**How to complete this task:** Reproduce exactly the lines that run from the start of the records below to the line with "self.count[name] = n + 1", inclusive.

*** Opening Dataset ***

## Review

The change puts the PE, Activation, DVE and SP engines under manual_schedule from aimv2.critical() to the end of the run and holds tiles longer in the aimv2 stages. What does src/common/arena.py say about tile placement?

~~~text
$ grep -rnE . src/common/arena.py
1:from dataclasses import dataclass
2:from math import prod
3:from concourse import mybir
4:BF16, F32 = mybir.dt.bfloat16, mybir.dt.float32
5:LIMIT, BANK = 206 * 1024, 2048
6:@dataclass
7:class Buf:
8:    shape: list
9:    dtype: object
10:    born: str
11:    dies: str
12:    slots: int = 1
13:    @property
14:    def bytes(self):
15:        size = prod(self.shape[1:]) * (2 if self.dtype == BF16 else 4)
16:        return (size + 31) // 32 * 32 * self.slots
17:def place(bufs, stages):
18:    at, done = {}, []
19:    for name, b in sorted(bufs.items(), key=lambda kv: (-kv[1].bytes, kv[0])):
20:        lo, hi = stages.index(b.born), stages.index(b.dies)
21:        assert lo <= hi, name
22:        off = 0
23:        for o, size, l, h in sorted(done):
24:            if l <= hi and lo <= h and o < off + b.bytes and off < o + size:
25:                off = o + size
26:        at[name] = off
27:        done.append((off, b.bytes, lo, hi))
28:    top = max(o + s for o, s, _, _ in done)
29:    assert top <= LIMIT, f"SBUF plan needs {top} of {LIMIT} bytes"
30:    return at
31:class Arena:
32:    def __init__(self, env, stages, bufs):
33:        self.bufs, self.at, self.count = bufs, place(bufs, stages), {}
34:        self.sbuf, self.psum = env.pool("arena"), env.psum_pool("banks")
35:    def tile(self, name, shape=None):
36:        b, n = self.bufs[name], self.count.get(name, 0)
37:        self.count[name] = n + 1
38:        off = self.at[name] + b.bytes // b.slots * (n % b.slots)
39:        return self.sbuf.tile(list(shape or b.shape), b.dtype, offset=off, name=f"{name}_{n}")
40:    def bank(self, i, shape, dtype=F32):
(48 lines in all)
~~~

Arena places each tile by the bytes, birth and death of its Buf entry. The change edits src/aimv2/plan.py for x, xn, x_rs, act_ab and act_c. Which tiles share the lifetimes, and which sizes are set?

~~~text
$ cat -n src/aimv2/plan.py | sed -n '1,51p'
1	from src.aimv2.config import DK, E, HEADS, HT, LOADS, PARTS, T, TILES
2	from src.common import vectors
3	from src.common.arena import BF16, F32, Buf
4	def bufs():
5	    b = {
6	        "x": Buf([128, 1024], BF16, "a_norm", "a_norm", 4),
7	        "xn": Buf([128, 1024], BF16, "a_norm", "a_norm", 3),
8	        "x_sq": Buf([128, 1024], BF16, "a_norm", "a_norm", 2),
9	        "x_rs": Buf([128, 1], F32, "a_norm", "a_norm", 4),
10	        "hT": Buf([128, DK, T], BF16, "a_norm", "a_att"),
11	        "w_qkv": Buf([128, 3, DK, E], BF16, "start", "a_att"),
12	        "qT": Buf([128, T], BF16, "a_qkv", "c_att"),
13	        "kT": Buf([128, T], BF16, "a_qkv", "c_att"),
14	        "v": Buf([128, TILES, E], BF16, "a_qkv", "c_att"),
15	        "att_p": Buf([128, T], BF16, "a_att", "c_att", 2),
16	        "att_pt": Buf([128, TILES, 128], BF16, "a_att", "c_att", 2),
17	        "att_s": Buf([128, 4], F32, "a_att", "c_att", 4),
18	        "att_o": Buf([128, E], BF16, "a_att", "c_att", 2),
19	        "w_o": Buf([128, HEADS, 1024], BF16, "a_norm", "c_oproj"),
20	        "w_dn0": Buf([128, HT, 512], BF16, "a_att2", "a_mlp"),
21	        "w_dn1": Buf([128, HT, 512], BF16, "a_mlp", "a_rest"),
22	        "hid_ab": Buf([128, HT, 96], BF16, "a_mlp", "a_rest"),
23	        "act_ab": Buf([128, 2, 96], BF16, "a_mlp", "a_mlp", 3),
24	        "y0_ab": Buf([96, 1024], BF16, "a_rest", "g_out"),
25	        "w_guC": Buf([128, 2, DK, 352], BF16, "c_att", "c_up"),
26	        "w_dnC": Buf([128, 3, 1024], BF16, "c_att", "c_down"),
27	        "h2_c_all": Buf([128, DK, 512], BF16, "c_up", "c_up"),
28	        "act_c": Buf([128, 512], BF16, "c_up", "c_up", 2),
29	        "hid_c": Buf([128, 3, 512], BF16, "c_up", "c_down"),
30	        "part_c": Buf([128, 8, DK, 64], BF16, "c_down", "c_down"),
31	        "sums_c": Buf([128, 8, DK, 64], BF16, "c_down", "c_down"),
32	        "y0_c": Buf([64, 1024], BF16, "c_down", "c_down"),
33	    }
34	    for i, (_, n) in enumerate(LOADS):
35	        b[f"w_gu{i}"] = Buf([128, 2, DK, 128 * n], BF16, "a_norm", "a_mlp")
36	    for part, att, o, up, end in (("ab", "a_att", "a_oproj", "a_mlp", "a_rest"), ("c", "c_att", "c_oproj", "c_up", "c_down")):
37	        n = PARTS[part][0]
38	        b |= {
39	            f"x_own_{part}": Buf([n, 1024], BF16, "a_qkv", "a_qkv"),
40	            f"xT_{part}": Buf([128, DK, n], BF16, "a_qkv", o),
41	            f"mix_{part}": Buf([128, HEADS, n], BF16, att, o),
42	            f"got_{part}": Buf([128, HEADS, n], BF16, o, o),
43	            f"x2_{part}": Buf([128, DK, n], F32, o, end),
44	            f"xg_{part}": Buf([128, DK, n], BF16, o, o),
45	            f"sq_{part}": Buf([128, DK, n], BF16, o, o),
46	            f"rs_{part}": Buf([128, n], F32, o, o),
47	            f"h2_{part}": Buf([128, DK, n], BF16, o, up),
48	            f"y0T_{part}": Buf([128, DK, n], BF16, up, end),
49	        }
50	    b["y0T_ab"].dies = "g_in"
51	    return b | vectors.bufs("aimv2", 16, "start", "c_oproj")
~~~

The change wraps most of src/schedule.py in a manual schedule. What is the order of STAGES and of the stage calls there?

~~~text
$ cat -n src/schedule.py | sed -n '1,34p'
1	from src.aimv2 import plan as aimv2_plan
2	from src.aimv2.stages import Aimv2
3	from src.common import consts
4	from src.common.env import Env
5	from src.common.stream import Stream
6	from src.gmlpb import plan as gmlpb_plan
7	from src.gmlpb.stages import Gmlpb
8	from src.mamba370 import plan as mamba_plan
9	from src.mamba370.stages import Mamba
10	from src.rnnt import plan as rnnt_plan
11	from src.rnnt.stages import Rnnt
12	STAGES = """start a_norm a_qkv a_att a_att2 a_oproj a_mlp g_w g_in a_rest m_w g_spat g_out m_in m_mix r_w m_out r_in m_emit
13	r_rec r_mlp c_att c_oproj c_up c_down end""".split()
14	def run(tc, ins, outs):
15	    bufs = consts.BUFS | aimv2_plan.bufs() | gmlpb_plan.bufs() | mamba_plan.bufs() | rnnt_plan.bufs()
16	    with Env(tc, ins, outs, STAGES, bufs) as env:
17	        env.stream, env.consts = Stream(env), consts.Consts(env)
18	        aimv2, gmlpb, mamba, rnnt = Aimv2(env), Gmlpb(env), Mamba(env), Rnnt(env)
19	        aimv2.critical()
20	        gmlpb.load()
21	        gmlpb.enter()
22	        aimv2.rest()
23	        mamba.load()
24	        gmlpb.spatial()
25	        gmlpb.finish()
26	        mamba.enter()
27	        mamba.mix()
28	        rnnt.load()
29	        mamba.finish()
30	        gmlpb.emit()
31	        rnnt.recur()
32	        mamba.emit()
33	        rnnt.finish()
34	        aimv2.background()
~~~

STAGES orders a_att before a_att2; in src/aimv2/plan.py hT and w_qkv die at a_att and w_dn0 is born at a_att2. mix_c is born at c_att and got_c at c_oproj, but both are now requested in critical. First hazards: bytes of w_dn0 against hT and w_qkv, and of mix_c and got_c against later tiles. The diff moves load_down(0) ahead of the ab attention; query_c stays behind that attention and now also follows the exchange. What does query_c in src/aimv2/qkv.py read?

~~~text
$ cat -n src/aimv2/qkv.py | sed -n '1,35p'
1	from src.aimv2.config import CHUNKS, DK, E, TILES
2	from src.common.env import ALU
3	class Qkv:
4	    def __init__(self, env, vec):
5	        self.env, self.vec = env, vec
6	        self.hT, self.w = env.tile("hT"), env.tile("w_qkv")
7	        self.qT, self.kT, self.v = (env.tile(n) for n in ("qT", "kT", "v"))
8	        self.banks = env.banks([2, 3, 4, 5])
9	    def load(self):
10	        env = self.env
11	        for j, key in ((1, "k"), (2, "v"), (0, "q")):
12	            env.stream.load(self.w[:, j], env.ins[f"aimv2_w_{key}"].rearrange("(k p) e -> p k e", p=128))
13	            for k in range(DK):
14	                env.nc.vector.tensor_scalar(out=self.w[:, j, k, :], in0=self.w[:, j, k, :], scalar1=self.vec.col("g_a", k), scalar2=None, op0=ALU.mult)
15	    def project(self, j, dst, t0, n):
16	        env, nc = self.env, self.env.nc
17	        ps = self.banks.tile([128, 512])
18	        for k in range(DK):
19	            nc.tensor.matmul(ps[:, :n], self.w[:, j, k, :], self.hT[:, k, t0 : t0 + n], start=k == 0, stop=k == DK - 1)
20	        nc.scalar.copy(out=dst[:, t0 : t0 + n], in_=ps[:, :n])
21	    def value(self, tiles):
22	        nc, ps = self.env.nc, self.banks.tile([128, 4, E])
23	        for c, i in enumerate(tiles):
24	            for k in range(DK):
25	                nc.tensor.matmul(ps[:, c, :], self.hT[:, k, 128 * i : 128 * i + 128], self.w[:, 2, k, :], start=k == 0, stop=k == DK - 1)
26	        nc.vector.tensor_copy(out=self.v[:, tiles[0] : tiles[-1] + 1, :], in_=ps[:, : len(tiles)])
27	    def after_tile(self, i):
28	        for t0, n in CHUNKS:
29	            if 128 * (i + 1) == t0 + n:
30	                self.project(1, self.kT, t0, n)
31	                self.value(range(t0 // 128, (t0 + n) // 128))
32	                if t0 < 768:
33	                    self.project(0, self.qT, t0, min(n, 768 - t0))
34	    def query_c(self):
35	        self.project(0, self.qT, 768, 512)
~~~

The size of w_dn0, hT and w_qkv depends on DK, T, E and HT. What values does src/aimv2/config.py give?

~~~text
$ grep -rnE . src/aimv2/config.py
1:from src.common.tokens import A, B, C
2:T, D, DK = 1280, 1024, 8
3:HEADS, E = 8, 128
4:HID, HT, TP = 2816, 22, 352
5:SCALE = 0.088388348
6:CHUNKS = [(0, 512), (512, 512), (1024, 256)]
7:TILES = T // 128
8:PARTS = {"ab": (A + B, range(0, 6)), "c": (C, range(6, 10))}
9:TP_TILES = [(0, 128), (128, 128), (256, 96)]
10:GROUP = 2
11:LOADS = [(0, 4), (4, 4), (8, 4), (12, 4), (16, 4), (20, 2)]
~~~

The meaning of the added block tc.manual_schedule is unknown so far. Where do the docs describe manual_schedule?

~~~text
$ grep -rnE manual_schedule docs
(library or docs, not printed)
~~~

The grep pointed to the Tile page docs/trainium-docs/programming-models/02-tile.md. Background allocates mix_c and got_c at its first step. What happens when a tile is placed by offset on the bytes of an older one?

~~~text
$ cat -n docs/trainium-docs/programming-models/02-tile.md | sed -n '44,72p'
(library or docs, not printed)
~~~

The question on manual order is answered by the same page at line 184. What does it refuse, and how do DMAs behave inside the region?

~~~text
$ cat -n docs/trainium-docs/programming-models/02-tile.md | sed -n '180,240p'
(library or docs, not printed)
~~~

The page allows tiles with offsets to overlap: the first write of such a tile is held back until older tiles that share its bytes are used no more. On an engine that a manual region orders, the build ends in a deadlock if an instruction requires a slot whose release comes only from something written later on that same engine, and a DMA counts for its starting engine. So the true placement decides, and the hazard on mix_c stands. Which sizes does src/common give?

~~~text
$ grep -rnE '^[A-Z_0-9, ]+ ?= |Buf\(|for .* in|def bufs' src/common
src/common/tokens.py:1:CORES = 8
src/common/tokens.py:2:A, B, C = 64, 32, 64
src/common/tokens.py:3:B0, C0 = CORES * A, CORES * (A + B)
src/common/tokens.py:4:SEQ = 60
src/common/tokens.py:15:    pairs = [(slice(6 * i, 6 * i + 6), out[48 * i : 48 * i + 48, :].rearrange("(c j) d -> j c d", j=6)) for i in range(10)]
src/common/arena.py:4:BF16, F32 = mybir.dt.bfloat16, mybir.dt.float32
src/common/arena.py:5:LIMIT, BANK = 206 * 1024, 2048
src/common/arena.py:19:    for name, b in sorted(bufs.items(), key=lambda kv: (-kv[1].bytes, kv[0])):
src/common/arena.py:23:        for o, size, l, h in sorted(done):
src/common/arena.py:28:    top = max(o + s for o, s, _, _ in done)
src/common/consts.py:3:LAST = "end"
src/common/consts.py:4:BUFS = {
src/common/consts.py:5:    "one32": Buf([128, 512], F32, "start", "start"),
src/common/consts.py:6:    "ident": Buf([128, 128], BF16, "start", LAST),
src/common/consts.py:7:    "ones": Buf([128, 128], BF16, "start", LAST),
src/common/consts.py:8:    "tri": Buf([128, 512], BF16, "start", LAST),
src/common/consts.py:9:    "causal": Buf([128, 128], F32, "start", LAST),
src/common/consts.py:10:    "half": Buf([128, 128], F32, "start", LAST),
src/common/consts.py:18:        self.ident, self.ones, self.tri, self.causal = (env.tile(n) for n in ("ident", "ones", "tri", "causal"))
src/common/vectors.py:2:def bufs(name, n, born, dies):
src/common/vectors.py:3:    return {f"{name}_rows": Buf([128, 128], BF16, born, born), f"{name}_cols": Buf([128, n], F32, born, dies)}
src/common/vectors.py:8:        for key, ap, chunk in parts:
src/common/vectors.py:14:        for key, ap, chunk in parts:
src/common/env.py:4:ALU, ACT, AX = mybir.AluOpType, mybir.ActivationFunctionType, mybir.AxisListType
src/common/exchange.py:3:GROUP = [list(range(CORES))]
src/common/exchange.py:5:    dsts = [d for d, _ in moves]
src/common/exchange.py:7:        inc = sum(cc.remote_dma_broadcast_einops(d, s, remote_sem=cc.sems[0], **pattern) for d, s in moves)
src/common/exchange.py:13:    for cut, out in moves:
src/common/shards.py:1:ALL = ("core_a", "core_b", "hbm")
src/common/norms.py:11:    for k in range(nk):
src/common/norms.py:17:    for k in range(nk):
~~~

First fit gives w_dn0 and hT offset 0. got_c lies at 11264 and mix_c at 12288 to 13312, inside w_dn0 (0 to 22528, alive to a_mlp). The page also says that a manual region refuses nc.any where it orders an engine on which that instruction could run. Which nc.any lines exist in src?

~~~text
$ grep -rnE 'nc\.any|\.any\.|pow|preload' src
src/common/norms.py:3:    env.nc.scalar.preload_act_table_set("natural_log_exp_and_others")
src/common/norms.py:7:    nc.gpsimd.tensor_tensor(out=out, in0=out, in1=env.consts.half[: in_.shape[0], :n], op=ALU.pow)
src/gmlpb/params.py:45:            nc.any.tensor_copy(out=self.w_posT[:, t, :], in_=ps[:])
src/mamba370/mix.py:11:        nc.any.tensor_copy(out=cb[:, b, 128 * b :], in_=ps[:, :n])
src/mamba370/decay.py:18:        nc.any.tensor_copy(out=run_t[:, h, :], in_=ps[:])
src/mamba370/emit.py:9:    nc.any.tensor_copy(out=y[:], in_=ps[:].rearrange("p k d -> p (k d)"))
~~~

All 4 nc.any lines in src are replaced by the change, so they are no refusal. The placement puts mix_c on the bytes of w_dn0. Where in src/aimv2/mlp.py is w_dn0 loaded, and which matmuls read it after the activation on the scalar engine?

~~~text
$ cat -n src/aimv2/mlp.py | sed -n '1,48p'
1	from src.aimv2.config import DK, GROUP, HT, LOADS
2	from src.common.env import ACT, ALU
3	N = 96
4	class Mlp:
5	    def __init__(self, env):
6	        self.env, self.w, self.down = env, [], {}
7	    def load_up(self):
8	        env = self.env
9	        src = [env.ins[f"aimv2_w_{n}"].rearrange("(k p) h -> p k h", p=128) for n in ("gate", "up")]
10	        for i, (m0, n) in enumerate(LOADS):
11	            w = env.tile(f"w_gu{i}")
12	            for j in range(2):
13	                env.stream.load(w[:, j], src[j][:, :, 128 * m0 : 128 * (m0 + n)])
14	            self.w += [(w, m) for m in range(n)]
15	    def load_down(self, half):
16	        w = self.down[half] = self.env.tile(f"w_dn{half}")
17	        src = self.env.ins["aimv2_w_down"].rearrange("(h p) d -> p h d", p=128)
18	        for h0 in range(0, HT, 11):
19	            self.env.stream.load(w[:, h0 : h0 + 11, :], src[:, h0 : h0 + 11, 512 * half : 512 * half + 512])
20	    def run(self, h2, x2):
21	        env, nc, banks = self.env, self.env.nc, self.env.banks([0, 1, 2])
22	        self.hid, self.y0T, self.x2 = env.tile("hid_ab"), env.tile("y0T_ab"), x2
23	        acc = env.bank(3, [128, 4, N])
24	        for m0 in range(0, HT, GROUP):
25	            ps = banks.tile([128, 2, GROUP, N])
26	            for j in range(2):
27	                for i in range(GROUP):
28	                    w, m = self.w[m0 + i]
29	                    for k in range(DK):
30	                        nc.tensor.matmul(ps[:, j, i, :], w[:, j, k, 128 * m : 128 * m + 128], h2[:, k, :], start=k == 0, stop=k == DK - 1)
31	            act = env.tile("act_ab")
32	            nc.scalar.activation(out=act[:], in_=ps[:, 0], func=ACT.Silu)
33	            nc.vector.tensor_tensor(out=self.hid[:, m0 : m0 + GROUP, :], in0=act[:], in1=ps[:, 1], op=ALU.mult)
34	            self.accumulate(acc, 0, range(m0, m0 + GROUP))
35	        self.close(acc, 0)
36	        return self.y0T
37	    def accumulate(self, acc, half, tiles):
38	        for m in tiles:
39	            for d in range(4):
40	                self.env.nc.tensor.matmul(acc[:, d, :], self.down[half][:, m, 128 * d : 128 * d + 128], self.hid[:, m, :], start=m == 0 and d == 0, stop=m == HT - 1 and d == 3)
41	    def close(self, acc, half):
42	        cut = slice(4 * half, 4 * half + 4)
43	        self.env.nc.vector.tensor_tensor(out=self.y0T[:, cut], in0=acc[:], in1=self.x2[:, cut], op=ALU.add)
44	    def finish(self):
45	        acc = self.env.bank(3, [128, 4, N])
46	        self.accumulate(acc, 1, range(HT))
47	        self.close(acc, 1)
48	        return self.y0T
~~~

*** Closing Dataset ***

**Result of the exercise:**
## Review

The change puts the PE, Activation, DVE and SP engines under manual_schedule from aimv2.critical() to the end of the run and holds tiles longer in the aimv2 stages. What does src/common/arena.py say about tile placement?

~~~text
$ grep -rnE . src/common/arena.py
1:from dataclasses import dataclass
2:from math import prod
3:from concourse import mybir
4:BF16, F32 = mybir.dt.bfloat16, mybir.dt.float32
5:LIMIT, BANK = 206 * 1024, 2048
6:@dataclass
7:class Buf:
8:    shape: list
9:    dtype: object
10:    born: str
11:    dies: str
12:    slots: int = 1
13:    @property
14:    def bytes(self):
15:        size = prod(self.shape[1:]) * (2 if self.dtype == BF16 else 4)
16:        return (size + 31) // 32 * 32 * self.slots
17:def place(bufs, stages):
18:    at, done = {}, []
19:    for name, b in sorted(bufs.items(), key=lambda kv: (-kv[1].bytes, kv[0])):
20:        lo, hi = stages.index(b.born), stages.index(b.dies)
21:        assert lo <= hi, name
22:        off = 0
23:        for o, size, l, h in sorted(done):
24:            if l <= hi and lo <= h and o < off + b.bytes and off < o + size:
25:                off = o + size
26:        at[name] = off
27:        done.append((off, b.bytes, lo, hi))
28:    top = max(o + s for o, s, _, _ in done)
29:    assert top <= LIMIT, f"SBUF plan needs {top} of {LIMIT} bytes"
30:    return at
31:class Arena:
32:    def __init__(self, env, stages, bufs):
33:        self.bufs, self.at, self.count = bufs, place(bufs, stages), {}
34:        self.sbuf, self.psum = env.pool("arena"), env.psum_pool("banks")
35:    def tile(self, name, shape=None):
36:        b, n = self.bufs[name], self.count.get(name, 0)
37:        self.count[name] = n + 1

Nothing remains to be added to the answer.